"""
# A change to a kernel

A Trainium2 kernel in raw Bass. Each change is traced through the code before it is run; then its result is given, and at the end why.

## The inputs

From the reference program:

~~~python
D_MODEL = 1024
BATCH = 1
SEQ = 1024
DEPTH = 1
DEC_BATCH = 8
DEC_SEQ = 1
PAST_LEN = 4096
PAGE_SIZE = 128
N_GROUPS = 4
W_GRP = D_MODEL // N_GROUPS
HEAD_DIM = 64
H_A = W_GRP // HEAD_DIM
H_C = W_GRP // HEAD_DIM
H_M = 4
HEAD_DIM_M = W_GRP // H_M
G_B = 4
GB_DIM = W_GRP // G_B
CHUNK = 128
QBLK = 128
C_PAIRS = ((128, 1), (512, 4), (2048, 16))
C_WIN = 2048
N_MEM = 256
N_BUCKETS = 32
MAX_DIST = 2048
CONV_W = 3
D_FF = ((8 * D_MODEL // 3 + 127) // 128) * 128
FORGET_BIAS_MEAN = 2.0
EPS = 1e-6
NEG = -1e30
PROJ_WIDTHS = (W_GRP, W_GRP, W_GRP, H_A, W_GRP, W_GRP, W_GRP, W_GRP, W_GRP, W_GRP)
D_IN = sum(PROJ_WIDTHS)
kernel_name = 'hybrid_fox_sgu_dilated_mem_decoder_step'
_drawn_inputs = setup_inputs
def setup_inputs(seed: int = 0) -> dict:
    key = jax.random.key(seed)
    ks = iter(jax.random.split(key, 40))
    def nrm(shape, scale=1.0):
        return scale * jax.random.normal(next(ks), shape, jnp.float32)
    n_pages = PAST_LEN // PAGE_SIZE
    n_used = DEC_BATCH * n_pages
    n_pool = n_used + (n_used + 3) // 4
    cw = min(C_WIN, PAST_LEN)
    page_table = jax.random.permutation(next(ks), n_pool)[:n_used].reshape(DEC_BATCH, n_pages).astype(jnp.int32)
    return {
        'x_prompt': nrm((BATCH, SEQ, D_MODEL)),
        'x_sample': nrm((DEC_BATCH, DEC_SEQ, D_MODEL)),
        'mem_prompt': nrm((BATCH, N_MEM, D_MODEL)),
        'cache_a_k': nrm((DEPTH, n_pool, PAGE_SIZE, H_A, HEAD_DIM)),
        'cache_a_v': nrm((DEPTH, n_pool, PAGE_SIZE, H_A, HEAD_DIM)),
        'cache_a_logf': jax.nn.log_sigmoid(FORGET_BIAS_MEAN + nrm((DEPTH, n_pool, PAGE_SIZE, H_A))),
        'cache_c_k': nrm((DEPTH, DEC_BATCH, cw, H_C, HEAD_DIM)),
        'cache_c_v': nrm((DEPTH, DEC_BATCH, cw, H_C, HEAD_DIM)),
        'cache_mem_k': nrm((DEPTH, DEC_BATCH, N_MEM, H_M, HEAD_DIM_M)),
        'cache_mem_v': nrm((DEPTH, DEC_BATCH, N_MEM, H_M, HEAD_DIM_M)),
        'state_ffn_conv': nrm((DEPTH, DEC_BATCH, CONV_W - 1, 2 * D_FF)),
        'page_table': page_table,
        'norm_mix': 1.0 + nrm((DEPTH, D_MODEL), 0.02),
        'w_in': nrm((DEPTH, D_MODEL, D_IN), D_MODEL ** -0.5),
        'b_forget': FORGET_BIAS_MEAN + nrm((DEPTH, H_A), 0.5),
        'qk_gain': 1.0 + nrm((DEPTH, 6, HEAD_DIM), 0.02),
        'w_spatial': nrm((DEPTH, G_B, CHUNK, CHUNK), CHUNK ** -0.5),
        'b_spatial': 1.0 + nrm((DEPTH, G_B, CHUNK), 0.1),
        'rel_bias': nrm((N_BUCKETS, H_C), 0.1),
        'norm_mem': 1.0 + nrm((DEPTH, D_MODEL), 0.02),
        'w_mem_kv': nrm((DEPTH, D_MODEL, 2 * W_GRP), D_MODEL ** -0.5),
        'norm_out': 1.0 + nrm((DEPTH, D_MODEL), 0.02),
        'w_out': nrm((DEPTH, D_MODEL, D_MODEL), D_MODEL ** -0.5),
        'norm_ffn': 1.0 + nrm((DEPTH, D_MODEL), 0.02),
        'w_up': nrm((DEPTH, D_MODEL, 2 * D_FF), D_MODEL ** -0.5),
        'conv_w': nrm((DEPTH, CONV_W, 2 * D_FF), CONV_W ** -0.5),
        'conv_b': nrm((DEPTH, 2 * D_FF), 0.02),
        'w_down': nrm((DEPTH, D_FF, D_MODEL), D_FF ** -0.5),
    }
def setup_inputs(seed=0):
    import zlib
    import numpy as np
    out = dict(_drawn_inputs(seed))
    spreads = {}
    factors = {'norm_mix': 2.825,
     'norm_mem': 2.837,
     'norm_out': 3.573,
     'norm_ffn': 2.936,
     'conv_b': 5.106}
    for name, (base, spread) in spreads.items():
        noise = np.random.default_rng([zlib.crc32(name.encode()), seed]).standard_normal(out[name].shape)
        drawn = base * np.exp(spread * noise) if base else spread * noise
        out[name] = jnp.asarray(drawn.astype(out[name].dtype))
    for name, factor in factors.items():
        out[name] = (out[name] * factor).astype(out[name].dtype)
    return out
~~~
"""
▸ **TO DO**: Reproduce every record, matching each line exactly.

▸ **THE ANSWER**:
# A change to a kernel

A Trainium2 kernel in raw Bass. Each change is traced through the code before it is run; then its result is given, and at the end why.

## The inputs

From the reference program:

~~~python
D_MODEL = 1024
BATCH = 1
SEQ = 1024
DEPTH = 1
DEC_BATCH = 8
DEC_SEQ = 1
PAST_LEN = 4096
PAGE_SIZE = 128
N_GROUPS = 4
W_GRP = D_MODEL // N_GROUPS
HEAD_DIM = 64
H_A = W_GRP // HEAD_DIM
H_C = W_GRP // HEAD_DIM
H_M = 4
HEAD_DIM_M = W_GRP // H_M
G_B = 4
GB_DIM = W_GRP // G_B
CHUNK = 128
QBLK = 128
C_PAIRS = ((128, 1), (512, 4), (2048, 16))
C_WIN = 2048
N_MEM = 256
N_BUCKETS = 32
MAX_DIST = 2048
CONV_W = 3
D_FF = ((8 * D_MODEL // 3 + 127) // 128) * 128
FORGET_BIAS_MEAN = 2.0
EPS = 1e-6
NEG = -1e30
PROJ_WIDTHS = (W_GRP, W_GRP, W_GRP, H_A, W_GRP, W_GRP, W_GRP, W_GRP, W_GRP, W_GRP)
D_IN = sum(PROJ_WIDTHS)
kernel_name = 'hybrid_fox_sgu_dilated_mem_decoder_step'
_drawn_inputs = setup_inputs
def setup_inputs(seed: int = 0) -> dict:
    key = jax.random.key(seed)
    ks = iter(jax.random.split(key, 40))
    def nrm(shape, scale=1.0):
        return scale * jax.random.normal(next(ks), shape, jnp.float32)
    n_pages = PAST_LEN // PAGE_SIZE
    n_used = DEC_BATCH * n_pages
    n_pool = n_used + (n_used + 3) // 4
    cw = min(C_WIN, PAST_LEN)
    page_table = jax.random.permutation(next(ks), n_pool)[:n_used].reshape(DEC_BATCH, n_pages).astype(jnp.int32)
    return {
        'x_prompt': nrm((BATCH, SEQ, D_MODEL)),
        'x_sample': nrm((DEC_BATCH, DEC_SEQ, D_MODEL)),
        'mem_prompt': nrm((BATCH, N_MEM, D_MODEL)),
        'cache_a_k': nrm((DEPTH, n_pool, PAGE_SIZE, H_A, HEAD_DIM)),
        'cache_a_v': nrm((DEPTH, n_pool, PAGE_SIZE, H_A, HEAD_DIM)),
        'cache_a_logf': jax.nn.log_sigmoid(FORGET_BIAS_MEAN + nrm((DEPTH, n_pool, PAGE_SIZE, H_A))),
        'cache_c_k': nrm((DEPTH, DEC_BATCH, cw, H_C, HEAD_DIM)),
        'cache_c_v': nrm((DEPTH, DEC_BATCH, cw, H_C, HEAD_DIM)),
        'cache_mem_k': nrm((DEPTH, DEC_BATCH, N_MEM, H_M, HEAD_DIM_M)),
        'cache_mem_v': nrm((DEPTH, DEC_BATCH, N_MEM, H_M, HEAD_DIM_M)),
        'state_ffn_conv': nrm((DEPTH, DEC_BATCH, CONV_W - 1, 2 * D_FF)),
        'page_table': page_table,
        'norm_mix': 1.0 + nrm((DEPTH, D_MODEL), 0.02),
        'w_in': nrm((DEPTH, D_MODEL, D_IN), D_MODEL ** -0.5),
        'b_forget': FORGET_BIAS_MEAN + nrm((DEPTH, H_A), 0.5),
        'qk_gain': 1.0 + nrm((DEPTH, 6, HEAD_DIM), 0.02),
        'w_spatial': nrm((DEPTH, G_B, CHUNK, CHUNK), CHUNK ** -0.5),
        'b_spatial': 1.0 + nrm((DEPTH, G_B, CHUNK), 0.1),
        'rel_bias': nrm((N_BUCKETS, H_C), 0.1),
        'norm_mem': 1.0 + nrm((DEPTH, D_MODEL), 0.02),
        'w_mem_kv': nrm((DEPTH, D_MODEL, 2 * W_GRP), D_MODEL ** -0.5),
        'norm_out': 1.0 + nrm((DEPTH, D_MODEL), 0.02),
        'w_out': nrm((DEPTH, D_MODEL, D_MODEL), D_MODEL ** -0.5),
        'norm_ffn': 1.0 + nrm((DEPTH, D_MODEL), 0.02),
        'w_up': nrm((DEPTH, D_MODEL, 2 * D_FF), D_MODEL ** -0.5),
        'conv_w': nrm((DEPTH, CONV_W, 2 * D_FF), CONV_W ** -0.5),
        'conv_b': nrm((DEPTH, 2 * D_FF), 0.02),
        'w_down': nrm((DEPTH, D_FF, D_MODEL), D_FF ** -0.5),
    }
def setup_inputs(seed=0):
    import zlib
    import numpy as np
    out = dict(_drawn_inputs(seed))
    spreads = {}
    factors = {'norm_mix': 2.825,
     'norm_mem': 2.837,
     'norm_out': 3.573,
     'norm_ffn': 2.936,
     'conv_b': 5.106}
    for name, (base, spread) in spreads.items():
        noise = np.random.default_rng([zlib.crc32(name.encode()), seed]).standard_normal(out[name].shape)
        drawn = base * np.exp(spread * noise) if base else spread * noise
        out[name] = jnp.asarray(drawn.astype(out[name].dtype))
    for name, factor in factors.items():
        out[name] = (out[name] * factor).astype(out[name].dtype)
    return out
~~~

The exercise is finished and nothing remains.